Your instructions: Extract, without alteration, each line from the start of the listing to the line bearing "- the beginning: Group".

# # # # # # #

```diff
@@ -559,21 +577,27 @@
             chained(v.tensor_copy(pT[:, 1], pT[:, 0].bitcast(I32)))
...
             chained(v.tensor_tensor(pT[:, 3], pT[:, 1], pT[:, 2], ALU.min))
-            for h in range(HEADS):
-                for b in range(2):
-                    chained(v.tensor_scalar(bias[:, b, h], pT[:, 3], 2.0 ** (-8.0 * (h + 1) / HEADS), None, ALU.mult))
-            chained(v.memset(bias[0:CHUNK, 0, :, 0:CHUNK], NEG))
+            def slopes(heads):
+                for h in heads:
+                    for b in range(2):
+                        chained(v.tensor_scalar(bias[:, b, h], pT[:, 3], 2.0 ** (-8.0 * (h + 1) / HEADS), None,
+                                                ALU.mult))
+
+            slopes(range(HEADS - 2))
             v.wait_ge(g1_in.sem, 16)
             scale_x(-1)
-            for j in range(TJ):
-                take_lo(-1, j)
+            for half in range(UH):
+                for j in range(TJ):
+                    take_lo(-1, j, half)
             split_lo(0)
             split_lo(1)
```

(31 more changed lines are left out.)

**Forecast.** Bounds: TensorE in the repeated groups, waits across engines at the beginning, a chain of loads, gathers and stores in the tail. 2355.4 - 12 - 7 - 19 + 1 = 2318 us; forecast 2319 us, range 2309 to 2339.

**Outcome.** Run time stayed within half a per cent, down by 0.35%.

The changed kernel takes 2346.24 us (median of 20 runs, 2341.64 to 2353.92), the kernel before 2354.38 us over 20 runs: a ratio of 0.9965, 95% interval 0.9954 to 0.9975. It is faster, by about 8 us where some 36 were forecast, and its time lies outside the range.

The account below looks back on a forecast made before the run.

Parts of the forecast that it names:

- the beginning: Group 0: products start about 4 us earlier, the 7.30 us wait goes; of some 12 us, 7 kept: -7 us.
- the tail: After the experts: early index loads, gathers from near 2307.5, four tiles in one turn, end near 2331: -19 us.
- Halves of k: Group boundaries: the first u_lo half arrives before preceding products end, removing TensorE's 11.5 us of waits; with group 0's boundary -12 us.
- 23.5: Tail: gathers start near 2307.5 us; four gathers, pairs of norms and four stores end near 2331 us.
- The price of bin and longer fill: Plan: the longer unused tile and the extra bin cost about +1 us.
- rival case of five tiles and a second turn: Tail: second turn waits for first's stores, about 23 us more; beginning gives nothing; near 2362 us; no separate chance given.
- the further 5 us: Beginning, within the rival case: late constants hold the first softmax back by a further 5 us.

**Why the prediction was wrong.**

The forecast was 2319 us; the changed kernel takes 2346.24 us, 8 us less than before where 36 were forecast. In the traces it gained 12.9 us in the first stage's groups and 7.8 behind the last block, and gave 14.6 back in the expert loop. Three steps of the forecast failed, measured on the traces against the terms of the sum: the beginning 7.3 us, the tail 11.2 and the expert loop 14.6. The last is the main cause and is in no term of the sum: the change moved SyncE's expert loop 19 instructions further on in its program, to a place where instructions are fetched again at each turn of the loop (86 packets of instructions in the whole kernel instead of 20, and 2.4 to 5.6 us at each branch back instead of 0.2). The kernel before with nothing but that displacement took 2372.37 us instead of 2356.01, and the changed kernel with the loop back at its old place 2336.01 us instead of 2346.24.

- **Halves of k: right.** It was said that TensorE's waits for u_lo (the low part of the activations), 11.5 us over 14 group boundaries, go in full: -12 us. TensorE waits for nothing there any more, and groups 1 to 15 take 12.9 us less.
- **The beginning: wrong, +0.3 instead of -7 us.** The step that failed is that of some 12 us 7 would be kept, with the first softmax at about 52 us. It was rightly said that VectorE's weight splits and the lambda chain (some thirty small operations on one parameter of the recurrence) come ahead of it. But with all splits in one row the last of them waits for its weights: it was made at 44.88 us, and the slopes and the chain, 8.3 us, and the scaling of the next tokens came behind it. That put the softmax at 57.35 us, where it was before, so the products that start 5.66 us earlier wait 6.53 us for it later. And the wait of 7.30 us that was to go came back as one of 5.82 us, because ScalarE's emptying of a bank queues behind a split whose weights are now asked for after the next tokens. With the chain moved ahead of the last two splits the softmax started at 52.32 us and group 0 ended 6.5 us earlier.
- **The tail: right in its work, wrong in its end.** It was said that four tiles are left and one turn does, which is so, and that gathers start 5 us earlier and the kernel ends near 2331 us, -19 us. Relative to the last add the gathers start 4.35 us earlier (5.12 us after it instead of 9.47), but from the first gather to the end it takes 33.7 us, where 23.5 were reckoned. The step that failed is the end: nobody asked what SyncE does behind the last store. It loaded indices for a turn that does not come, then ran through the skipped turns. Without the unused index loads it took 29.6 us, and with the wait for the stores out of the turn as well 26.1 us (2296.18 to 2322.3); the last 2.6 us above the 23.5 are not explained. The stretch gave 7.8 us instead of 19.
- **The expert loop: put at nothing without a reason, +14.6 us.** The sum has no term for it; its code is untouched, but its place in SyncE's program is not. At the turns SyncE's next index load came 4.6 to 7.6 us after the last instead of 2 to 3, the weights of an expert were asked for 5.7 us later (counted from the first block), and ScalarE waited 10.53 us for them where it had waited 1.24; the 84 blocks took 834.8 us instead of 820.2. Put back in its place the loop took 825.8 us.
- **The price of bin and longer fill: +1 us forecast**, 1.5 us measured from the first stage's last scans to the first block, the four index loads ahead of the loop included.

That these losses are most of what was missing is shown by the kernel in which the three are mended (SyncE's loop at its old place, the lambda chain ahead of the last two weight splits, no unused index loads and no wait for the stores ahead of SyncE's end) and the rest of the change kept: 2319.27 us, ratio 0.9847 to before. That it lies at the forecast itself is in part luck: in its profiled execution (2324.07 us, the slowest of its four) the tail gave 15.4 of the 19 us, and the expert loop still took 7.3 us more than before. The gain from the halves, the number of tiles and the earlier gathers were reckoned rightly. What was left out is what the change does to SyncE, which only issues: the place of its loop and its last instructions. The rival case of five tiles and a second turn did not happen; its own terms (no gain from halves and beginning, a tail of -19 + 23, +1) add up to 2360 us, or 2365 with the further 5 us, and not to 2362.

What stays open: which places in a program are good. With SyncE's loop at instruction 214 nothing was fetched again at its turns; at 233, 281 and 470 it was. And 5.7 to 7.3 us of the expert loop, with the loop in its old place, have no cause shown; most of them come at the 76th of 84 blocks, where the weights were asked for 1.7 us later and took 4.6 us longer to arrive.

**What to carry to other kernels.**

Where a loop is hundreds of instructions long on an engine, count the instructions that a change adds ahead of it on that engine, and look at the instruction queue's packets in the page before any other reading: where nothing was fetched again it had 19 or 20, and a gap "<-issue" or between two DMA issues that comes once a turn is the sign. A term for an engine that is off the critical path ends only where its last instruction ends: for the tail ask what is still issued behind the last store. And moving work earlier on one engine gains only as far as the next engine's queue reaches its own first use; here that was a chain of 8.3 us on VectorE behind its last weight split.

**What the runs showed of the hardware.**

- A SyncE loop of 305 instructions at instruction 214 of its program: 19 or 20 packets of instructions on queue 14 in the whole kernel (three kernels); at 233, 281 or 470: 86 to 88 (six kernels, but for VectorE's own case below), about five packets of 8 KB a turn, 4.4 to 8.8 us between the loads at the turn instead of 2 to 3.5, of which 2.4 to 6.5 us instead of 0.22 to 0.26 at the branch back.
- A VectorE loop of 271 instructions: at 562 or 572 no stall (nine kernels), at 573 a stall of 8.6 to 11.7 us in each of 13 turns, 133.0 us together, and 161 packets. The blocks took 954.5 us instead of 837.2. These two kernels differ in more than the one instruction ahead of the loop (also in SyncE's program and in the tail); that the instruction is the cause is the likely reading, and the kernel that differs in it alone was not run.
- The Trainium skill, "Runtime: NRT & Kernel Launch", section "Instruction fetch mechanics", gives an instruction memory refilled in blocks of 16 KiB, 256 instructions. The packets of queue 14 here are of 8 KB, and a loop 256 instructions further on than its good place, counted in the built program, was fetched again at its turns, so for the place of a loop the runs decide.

# # # # # # #

Exercise answer:
```diff
@@ -559,21 +577,27 @@
             chained(v.tensor_copy(pT[:, 1], pT[:, 0].bitcast(I32)))
...
             chained(v.tensor_tensor(pT[:, 3], pT[:, 1], pT[:, 2], ALU.min))
-            for h in range(HEADS):
-                for b in range(2):
-                    chained(v.tensor_scalar(bias[:, b, h], pT[:, 3], 2.0 ** (-8.0 * (h + 1) / HEADS), None, ALU.mult))
-            chained(v.memset(bias[0:CHUNK, 0, :, 0:CHUNK], NEG))
+            def slopes(heads):
+                for h in heads:
+                    for b in range(2):
+                        chained(v.tensor_scalar(bias[:, b, h], pT[:, 3], 2.0 ** (-8.0 * (h + 1) / HEADS), None,
+                                                ALU.mult))
+
+            slopes(range(HEADS - 2))
             v.wait_ge(g1_in.sem, 16)
             scale_x(-1)
-            for j in range(TJ):
-                take_lo(-1, j)
+            for half in range(UH):
+                for j in range(TJ):
+                    take_lo(-1, j, half)
             split_lo(0)
             split_lo(1)
```

(31 more changed lines are left out.)

**Forecast.** Bounds: TensorE in the repeated groups, waits across engines at the beginning, a chain of loads, gathers and stores in the tail. 2355.4 - 12 - 7 - 19 + 1 = 2318 us; forecast 2319 us, range 2309 to 2339.

**Outcome.** Run time stayed within half a per cent, down by 0.35%.

The changed kernel takes 2346.24 us (median of 20 runs, 2341.64 to 2353.92), the kernel before 2354.38 us over 20 runs: a ratio of 0.9965, 95% interval 0.9954 to 0.9975. It is faster, by about 8 us where some 36 were forecast, and its time lies outside the range.

The account below looks back on a forecast made before the run.

Parts of the forecast that it names:

- the beginning: Group 0: products start about 4 us earlier, the 7.30 us wait goes; of some 12 us, 7 kept: -7 us.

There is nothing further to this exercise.